Segment Open
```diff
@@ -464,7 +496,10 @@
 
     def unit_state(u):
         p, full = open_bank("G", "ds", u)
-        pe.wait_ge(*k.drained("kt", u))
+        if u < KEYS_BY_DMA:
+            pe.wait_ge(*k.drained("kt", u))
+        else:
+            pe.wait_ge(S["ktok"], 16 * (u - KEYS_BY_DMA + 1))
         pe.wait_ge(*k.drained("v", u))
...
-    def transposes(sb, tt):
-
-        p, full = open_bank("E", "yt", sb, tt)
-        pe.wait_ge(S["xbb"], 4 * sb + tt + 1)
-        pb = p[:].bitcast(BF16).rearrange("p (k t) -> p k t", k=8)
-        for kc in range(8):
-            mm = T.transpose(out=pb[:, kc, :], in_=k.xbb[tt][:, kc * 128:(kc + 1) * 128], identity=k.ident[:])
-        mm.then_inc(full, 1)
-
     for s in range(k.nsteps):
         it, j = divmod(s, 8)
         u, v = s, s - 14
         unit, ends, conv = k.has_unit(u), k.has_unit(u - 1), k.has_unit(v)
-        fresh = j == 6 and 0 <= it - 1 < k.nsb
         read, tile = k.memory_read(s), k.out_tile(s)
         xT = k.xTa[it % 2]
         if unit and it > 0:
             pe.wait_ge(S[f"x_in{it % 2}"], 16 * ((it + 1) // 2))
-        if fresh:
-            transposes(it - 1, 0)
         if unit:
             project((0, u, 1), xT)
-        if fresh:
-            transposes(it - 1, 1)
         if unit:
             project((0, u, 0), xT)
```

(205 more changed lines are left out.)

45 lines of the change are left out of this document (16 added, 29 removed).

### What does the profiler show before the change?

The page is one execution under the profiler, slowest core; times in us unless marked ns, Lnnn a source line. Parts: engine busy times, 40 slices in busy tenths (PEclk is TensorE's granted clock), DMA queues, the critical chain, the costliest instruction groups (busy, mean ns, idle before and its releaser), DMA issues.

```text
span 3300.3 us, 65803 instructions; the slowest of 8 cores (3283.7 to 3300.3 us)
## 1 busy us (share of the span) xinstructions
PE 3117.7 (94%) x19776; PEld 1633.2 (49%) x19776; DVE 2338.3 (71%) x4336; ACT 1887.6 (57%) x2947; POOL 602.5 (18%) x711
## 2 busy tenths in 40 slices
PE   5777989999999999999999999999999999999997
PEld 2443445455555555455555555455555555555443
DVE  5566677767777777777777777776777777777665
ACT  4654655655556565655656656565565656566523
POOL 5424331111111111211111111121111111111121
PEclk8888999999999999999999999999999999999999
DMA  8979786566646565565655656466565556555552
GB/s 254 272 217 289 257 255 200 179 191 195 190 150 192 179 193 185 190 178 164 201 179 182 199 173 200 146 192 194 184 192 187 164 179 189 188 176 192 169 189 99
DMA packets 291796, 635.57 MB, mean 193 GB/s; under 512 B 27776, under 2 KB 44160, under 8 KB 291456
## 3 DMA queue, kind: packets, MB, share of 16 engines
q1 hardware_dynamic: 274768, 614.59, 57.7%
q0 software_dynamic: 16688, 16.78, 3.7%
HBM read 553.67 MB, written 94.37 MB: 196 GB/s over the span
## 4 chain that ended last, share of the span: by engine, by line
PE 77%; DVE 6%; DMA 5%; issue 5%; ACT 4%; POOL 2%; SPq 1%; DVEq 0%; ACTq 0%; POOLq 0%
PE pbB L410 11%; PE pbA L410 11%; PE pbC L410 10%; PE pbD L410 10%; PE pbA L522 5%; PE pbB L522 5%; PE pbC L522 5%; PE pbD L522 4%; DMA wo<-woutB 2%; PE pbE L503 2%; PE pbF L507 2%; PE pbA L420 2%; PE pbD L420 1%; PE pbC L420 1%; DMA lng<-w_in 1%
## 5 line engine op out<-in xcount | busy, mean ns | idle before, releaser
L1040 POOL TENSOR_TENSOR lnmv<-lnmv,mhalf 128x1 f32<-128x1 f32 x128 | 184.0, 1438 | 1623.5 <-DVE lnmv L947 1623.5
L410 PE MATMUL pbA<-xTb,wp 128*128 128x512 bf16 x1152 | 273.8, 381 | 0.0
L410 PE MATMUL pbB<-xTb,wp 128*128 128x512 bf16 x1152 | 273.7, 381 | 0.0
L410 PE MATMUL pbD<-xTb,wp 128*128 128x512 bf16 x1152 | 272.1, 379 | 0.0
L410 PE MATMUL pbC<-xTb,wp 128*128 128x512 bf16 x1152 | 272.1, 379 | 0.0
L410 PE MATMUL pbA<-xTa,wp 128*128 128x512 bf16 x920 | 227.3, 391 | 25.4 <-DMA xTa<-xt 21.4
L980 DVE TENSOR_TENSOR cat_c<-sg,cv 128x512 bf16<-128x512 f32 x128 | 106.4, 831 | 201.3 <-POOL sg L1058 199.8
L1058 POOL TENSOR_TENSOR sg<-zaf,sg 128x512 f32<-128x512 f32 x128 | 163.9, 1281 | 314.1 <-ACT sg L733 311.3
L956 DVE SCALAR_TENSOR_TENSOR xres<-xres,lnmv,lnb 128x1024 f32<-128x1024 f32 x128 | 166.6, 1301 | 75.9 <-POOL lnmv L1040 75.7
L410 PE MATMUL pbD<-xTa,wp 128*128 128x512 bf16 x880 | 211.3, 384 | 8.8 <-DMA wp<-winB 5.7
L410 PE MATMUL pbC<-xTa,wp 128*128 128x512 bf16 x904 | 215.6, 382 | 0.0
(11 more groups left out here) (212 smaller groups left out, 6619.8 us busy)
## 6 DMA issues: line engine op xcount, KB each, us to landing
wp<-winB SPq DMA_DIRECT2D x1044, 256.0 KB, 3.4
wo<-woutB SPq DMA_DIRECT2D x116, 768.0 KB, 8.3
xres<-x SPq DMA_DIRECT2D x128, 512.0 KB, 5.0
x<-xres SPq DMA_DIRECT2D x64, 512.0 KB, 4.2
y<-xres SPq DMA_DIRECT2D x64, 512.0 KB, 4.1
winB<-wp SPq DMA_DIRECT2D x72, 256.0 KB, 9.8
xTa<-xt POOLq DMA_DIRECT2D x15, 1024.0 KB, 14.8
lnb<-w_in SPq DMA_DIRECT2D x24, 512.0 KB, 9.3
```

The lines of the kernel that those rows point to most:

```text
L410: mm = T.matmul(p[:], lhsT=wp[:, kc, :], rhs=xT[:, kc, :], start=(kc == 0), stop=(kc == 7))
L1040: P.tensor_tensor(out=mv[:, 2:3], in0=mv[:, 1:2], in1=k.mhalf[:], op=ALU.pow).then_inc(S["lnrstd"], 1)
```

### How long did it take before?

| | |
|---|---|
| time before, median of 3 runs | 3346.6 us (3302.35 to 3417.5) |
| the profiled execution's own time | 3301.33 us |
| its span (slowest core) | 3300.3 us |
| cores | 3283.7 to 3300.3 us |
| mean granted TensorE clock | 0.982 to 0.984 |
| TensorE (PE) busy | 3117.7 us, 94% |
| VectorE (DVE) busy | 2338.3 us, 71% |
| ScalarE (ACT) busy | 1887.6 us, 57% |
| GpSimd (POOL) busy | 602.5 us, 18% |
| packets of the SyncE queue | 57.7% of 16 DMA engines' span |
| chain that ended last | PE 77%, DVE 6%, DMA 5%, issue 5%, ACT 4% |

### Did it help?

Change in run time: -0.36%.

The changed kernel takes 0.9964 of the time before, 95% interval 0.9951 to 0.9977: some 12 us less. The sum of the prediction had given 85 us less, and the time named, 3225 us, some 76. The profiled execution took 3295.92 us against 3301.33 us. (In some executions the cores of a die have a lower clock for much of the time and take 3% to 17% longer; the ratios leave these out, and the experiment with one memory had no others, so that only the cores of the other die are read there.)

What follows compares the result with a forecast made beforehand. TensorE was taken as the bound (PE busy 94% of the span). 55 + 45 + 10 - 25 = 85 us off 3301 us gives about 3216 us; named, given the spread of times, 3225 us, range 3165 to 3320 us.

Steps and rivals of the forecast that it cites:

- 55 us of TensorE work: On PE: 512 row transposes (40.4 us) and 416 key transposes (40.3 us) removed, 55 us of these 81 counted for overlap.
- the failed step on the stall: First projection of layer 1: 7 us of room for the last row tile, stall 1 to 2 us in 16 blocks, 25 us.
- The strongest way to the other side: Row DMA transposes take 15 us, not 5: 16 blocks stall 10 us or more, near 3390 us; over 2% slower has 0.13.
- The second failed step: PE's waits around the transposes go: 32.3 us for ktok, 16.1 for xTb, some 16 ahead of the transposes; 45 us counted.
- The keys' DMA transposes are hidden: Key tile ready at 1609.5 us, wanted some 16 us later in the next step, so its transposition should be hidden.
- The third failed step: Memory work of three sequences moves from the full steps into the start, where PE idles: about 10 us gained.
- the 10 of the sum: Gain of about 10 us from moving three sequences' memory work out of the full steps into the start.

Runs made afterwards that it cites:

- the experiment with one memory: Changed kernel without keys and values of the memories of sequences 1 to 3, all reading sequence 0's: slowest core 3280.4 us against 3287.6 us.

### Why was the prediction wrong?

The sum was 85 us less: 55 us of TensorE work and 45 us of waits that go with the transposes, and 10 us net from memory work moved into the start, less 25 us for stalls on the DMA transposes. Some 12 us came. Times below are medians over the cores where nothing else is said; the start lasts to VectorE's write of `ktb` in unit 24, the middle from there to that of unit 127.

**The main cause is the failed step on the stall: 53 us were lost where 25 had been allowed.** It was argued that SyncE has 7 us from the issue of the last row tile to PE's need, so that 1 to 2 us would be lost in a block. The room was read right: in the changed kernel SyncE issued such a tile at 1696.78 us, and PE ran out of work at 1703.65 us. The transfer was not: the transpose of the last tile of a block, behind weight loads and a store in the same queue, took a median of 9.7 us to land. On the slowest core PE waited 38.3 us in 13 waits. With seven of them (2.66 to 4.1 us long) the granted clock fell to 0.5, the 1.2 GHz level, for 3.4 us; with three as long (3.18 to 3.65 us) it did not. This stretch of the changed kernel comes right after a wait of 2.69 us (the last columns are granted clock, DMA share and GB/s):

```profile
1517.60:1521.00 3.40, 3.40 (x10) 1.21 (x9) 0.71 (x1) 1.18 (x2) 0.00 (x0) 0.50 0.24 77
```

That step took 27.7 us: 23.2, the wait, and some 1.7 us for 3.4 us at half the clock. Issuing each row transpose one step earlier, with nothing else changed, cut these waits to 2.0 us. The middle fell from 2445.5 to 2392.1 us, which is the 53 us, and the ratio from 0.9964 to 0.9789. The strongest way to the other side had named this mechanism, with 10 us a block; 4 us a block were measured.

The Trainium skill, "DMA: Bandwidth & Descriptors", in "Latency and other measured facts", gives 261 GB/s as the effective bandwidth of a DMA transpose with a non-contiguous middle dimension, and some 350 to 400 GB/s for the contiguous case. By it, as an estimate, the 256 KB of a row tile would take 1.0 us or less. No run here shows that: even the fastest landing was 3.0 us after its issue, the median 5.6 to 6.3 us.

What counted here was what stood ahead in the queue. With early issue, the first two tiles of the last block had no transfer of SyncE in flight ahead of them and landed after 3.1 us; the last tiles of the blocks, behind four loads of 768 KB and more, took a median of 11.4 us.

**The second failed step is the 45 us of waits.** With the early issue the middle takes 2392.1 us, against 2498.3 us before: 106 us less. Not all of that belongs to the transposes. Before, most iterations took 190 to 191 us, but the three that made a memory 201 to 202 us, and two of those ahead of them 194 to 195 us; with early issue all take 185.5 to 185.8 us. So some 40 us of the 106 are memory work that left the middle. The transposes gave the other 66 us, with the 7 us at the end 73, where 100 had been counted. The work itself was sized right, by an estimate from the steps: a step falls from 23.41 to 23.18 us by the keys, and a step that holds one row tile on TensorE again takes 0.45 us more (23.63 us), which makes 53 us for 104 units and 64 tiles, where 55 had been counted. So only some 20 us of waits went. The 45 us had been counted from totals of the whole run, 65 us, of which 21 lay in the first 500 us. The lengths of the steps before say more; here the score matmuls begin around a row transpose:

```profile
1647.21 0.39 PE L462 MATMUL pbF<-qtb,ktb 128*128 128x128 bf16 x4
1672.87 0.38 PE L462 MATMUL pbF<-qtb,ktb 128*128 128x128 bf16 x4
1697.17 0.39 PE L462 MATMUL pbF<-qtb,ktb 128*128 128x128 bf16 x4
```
Segment Closed
Segment Open
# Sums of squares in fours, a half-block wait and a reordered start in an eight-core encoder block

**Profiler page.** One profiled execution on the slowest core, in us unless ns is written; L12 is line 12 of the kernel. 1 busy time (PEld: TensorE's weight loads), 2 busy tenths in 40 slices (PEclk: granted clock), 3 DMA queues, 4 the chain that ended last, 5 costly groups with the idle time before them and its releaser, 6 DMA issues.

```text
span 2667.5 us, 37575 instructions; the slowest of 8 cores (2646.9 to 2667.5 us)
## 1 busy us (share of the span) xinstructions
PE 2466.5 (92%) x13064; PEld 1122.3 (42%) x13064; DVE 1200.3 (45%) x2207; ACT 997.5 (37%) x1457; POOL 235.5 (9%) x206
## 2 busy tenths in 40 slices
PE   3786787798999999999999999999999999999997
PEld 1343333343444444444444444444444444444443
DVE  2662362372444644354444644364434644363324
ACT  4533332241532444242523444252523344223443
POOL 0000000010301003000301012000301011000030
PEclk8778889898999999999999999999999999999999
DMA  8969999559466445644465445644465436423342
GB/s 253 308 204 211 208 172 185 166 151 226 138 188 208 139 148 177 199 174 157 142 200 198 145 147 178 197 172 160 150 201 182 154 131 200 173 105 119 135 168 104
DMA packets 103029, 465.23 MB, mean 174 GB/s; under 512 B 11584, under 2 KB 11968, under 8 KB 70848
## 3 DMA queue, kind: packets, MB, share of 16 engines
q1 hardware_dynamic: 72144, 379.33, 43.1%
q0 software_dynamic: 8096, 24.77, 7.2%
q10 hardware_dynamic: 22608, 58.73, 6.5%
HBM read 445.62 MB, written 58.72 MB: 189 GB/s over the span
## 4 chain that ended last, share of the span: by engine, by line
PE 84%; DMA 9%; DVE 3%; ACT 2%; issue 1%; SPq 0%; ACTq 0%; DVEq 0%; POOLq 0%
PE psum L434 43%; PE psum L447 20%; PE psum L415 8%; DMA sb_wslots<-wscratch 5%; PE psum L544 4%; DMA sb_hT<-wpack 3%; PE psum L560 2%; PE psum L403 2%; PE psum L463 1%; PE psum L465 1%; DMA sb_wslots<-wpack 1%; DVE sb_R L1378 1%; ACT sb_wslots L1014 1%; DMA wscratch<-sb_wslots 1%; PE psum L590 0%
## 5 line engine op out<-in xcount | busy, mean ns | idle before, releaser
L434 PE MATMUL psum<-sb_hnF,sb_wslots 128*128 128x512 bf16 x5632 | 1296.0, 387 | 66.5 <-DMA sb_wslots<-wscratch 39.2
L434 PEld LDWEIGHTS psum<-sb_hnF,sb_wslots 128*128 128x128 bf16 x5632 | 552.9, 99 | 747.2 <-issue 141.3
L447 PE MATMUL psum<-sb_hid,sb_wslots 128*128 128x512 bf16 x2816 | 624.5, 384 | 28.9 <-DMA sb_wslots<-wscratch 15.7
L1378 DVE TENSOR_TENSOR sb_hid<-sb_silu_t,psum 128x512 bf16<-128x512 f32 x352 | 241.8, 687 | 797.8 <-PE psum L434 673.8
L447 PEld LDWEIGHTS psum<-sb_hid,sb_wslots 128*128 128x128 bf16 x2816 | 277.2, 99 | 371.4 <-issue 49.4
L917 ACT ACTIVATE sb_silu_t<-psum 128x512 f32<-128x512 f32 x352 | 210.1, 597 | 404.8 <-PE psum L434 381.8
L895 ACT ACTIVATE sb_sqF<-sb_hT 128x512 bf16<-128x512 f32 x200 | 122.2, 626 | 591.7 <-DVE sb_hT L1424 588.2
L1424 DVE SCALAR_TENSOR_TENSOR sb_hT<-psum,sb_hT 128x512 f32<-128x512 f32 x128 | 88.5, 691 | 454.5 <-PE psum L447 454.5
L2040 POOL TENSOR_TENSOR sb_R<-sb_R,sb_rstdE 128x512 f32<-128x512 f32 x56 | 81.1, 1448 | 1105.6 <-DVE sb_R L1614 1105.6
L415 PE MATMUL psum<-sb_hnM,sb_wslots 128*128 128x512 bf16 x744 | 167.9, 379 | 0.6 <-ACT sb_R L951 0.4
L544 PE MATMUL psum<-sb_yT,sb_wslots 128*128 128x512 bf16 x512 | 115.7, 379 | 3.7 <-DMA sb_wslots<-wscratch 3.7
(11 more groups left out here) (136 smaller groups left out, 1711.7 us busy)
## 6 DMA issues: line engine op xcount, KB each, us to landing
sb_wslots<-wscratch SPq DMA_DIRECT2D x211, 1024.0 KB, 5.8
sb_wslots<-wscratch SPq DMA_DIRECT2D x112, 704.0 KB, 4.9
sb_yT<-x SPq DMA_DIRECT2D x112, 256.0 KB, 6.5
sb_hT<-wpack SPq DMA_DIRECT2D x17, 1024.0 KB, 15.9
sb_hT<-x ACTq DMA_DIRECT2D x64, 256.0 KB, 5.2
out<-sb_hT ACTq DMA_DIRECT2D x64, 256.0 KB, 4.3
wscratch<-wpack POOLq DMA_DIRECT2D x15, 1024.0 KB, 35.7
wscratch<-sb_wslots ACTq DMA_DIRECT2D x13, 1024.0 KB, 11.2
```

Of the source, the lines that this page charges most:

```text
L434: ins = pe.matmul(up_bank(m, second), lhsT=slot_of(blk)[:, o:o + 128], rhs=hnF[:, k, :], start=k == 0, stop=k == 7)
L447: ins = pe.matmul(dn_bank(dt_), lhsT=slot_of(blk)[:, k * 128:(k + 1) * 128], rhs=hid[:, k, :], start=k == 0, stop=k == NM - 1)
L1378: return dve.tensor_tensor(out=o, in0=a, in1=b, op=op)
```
Segment Closed
▶ [What to do] Find the string "start" in the entries above and return each line that holds it.

▶ [Response box]
L410: mm = T.matmul(p[:], lhsT=wp[:, kc, :], rhs=xT[:, kc, :], start=(kc == 0), stop=(kc == 7))
- The third failed step: Memory work of three sequences moves from the full steps into the start, where PE idles: about 10 us gained.
- the 10 of the sum: Gain of about 10 us from moving three sequences' memory work out of the full steps into the start.
The sum was 85 us less: 55 us of TensorE work and 45 us of waits that go with the transposes, and 10 us net from memory work moved into the start, less 25 us for stalls on the DMA transposes. Some 12 us came. Times below are medians over the cores where nothing else is said; the start lasts to VectorE's write of `ktb` in unit 24, the middle from there to that of unit 127.
# Sums of squares in fours, a half-block wait and a reordered start in an eight-core encoder block
L434: ins = pe.matmul(up_bank(m, second), lhsT=slot_of(blk)[:, o:o + 128], rhs=hnF[:, k, :], start=k == 0, stop=k == 7)
L447: ins = pe.matmul(dn_bank(dt_), lhsT=slot_of(blk)[:, k * 128:(k + 1) * 128], rhs=hid[:, k, :], start=k == 0, stop=k == NM - 1)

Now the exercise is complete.